[Dataset excerpts]
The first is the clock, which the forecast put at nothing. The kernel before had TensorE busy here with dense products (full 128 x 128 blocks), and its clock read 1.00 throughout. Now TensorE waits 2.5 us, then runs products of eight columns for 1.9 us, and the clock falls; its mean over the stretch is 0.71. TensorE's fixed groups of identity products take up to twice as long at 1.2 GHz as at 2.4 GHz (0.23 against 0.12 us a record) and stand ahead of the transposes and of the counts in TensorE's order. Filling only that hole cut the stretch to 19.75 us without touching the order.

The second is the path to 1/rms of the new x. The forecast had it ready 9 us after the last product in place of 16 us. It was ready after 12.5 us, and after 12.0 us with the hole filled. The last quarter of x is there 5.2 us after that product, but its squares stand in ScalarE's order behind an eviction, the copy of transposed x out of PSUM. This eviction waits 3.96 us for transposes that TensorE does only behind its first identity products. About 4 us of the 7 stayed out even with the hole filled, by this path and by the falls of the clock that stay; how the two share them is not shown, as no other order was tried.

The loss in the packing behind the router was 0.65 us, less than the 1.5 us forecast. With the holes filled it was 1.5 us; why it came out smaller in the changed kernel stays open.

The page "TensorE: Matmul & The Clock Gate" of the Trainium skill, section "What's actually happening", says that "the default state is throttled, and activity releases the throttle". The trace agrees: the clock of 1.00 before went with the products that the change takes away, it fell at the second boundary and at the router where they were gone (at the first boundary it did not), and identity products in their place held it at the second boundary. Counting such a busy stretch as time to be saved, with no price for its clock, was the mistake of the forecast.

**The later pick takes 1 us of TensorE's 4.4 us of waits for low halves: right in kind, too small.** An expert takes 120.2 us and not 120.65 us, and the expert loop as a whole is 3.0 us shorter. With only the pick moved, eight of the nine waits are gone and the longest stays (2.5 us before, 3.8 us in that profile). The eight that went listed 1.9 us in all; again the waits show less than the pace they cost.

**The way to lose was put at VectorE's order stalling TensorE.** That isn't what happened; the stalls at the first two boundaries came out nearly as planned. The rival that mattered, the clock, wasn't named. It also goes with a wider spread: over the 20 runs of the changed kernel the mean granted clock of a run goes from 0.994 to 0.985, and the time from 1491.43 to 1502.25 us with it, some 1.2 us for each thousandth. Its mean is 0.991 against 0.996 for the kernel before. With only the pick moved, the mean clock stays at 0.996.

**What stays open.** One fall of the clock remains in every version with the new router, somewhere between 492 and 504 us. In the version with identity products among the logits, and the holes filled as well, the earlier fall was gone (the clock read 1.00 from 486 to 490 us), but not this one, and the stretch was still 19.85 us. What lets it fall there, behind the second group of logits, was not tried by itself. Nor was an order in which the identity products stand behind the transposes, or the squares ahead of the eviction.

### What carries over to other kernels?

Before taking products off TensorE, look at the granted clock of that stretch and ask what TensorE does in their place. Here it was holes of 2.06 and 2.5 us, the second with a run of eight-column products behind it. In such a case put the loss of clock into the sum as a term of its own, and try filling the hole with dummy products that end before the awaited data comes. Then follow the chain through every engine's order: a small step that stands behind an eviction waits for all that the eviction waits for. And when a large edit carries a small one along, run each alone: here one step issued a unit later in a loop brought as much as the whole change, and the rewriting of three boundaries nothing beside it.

_WHAT YOU WILL DO_.
Find the line with "The loss in" in the entries above. Retype it and each line after it, exactly, through the line with "### What carries over to other kernels?", and stop there.

_ANSWER TO THIS PROBLEM_.
The loss in the packing behind the router was 0.65 us, less than the 1.5 us forecast. With the holes filled it was 1.5 us; why it came out smaller in the changed kernel stays open.

The page "TensorE: Matmul & The Clock Gate" of the Trainium skill, section "What's actually happening", says that "the default state is throttled, and activity releases the throttle". The trace agrees: the clock of 1.00 before went with the products that the change takes away, it fell at the second boundary and at the router where they were gone (at the first boundary it did not), and identity products in their place held it at the second boundary. Counting such a busy stretch as time to be saved, with no price for its clock, was the mistake of the forecast.

**The later pick takes 1 us of TensorE's 4.4 us of waits for low halves: right in kind, too small.** An expert takes 120.2 us and not 120.65 us, and the expert loop as a whole is 3.0 us shorter. With only the pick moved, eight of the nine waits are gone and the longest stays (2.5 us before, 3.8 us in that profile). The eight that went listed 1.9 us in all; again the waits show less than the pace they cost.

**The way to lose was put at VectorE's order stalling TensorE.** That isn't what happened; the stalls at the first two boundaries came out nearly as planned. The rival that mattered, the clock, wasn't named. It also goes with a wider spread: over the 20 runs of the changed kernel the mean granted clock of a run goes from 0.994 to 0.985, and the time from 1491.43 to 1502.25 us with it, some 1.2 us for each thousandth. Its mean is 0.991 against 0.996 for the kernel before. With only the pick moved, the mean clock stays at 0.996.

**What stays open.** One fall of the clock remains in every version with the new router, somewhere between 492 and 504 us. In the version with identity products among the logits, and the holes filled as well, the earlier fall was gone (the clock read 1.00 from 486 to 490 us), but not this one, and the stretch was still 19.85 us. What lets it fall there, behind the second group of logits, was not tried by itself. Nor was an order in which the identity products stand behind the transposes, or the squares ahead of the eviction.

### What carries over to other kernels?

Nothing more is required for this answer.